● What needs to be done
The listing that follows should be copied in full, exactly as written.
────
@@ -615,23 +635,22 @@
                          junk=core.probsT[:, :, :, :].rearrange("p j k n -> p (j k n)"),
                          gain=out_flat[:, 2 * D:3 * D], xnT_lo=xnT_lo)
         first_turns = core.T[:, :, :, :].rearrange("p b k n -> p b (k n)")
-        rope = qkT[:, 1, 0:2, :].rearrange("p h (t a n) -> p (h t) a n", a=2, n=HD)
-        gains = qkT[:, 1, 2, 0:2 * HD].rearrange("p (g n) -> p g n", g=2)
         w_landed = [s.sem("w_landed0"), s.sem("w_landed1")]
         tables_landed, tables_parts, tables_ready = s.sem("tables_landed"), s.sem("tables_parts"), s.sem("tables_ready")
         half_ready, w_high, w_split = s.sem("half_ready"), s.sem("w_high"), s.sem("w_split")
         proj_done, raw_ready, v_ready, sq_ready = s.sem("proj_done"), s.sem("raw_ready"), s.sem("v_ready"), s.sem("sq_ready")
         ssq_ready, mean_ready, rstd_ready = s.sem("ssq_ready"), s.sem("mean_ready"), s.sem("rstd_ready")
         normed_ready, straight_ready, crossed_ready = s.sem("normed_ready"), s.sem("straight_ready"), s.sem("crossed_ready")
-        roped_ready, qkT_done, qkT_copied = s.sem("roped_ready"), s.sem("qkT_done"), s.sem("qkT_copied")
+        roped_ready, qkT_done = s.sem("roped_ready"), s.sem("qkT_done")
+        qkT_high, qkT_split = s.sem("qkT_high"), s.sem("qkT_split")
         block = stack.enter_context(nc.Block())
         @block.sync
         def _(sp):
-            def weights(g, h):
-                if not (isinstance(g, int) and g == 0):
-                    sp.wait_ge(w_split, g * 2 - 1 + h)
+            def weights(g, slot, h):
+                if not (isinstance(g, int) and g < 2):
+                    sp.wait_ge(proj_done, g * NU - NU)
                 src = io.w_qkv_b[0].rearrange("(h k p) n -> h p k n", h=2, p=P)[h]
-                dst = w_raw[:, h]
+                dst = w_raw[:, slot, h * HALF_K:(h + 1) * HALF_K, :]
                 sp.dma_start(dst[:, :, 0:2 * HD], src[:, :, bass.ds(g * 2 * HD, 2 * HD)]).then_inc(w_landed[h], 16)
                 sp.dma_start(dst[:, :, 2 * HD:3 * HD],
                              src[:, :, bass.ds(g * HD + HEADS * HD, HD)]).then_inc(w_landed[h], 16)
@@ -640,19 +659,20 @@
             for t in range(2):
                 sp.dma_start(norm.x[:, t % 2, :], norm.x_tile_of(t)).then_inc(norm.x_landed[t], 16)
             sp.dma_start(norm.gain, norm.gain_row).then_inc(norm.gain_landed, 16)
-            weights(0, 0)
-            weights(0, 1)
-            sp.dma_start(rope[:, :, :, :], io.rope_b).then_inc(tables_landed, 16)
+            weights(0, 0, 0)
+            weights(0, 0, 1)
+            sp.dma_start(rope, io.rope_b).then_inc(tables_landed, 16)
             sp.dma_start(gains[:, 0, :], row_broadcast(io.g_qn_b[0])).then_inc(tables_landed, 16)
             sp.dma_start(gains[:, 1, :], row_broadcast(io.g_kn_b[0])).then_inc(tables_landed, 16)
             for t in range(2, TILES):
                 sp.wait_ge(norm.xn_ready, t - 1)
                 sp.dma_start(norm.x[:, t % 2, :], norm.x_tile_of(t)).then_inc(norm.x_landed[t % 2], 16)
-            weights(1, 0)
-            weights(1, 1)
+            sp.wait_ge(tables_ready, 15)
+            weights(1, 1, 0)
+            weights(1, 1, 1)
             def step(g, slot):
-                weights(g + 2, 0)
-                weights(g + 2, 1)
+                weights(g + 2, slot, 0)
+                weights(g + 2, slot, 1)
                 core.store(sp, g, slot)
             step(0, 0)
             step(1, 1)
────
● Your response
@@ -615,23 +635,22 @@
                          junk=core.probsT[:, :, :, :].rearrange("p j k n -> p (j k n)"),
                          gain=out_flat[:, 2 * D:3 * D], xnT_lo=xnT_lo)
         first_turns = core.T[:, :, :, :].rearrange("p b k n -> p b (k n)")
-        rope = qkT[:, 1, 0:2, :].rearrange("p h (t a n) -> p (h t) a n", a=2, n=HD)
-        gains = qkT[:, 1, 2, 0:2 * HD].rearrange("p (g n) -> p g n", g=2)
         w_landed = [s.sem("w_landed0"), s.sem("w_landed1")]
         tables_landed, tables_parts, tables_ready = s.sem("tables_landed"), s.sem("tables_parts"), s.sem("tables_ready")
         half_ready, w_high, w_split = s.sem("half_ready"), s.sem("w_high"), s.sem("w_split")
         proj_done, raw_ready, v_ready, sq_ready = s.sem("proj_done"), s.sem("raw_ready"), s.sem("v_ready"), s.sem("sq_ready")
         ssq_ready, mean_ready, rstd_ready = s.sem("ssq_ready"), s.sem("mean_ready"), s.sem("rstd_ready")
         normed_ready, straight_ready, crossed_ready = s.sem("normed_ready"), s.sem("straight_ready"), s.sem("crossed_ready")
-        roped_ready, qkT_done, qkT_copied = s.sem("roped_ready"), s.sem("qkT_done"), s.sem("qkT_copied")
+        roped_ready, qkT_done = s.sem("roped_ready"), s.sem("qkT_done")
+        qkT_high, qkT_split = s.sem("qkT_high"), s.sem("qkT_split")
         block = stack.enter_context(nc.Block())
         @block.sync
         def _(sp):
-            def weights(g, h):
-                if not (isinstance(g, int) and g == 0):
-                    sp.wait_ge(w_split, g * 2 - 1 + h)
+            def weights(g, slot, h):
+                if not (isinstance(g, int) and g < 2):
+                    sp.wait_ge(proj_done, g * NU - NU)
                 src = io.w_qkv_b[0].rearrange("(h k p) n -> h p k n", h=2, p=P)[h]
-                dst = w_raw[:, h]
+                dst = w_raw[:, slot, h * HALF_K:(h + 1) * HALF_K, :]
                 sp.dma_start(dst[:, :, 0:2 * HD], src[:, :, bass.ds(g * 2 * HD, 2 * HD)]).then_inc(w_landed[h], 16)
                 sp.dma_start(dst[:, :, 2 * HD:3 * HD],
                              src[:, :, bass.ds(g * HD + HEADS * HD, HD)]).then_inc(w_landed[h], 16)
@@ -640,19 +659,20 @@
             for t in range(2):
                 sp.dma_start(norm.x[:, t % 2, :], norm.x_tile_of(t)).then_inc(norm.x_landed[t], 16)
             sp.dma_start(norm.gain, norm.gain_row).then_inc(norm.gain_landed, 16)
-            weights(0, 0)
-            weights(0, 1)
-            sp.dma_start(rope[:, :, :, :], io.rope_b).then_inc(tables_landed, 16)
+            weights(0, 0, 0)
+            weights(0, 0, 1)
+            sp.dma_start(rope, io.rope_b).then_inc(tables_landed, 16)
             sp.dma_start(gains[:, 0, :], row_broadcast(io.g_qn_b[0])).then_inc(tables_landed, 16)
             sp.dma_start(gains[:, 1, :], row_broadcast(io.g_kn_b[0])).then_inc(tables_landed, 16)
             for t in range(2, TILES):
                 sp.wait_ge(norm.xn_ready, t - 1)
                 sp.dma_start(norm.x[:, t % 2, :], norm.x_tile_of(t)).then_inc(norm.x_landed[t % 2], 16)
-            weights(1, 0)
-            weights(1, 1)
+            sp.wait_ge(tables_ready, 15)
+            weights(1, 1, 0)
+            weights(1, 1, 1)
             def step(g, slot):
-                weights(g + 2, 0)
-                weights(g + 2, 1)
+                weights(g + 2, slot, 0)
+                weights(g + 2, slot, 1)
                 core.store(sp, g, slot)
             step(0, 0)
             step(1, 1)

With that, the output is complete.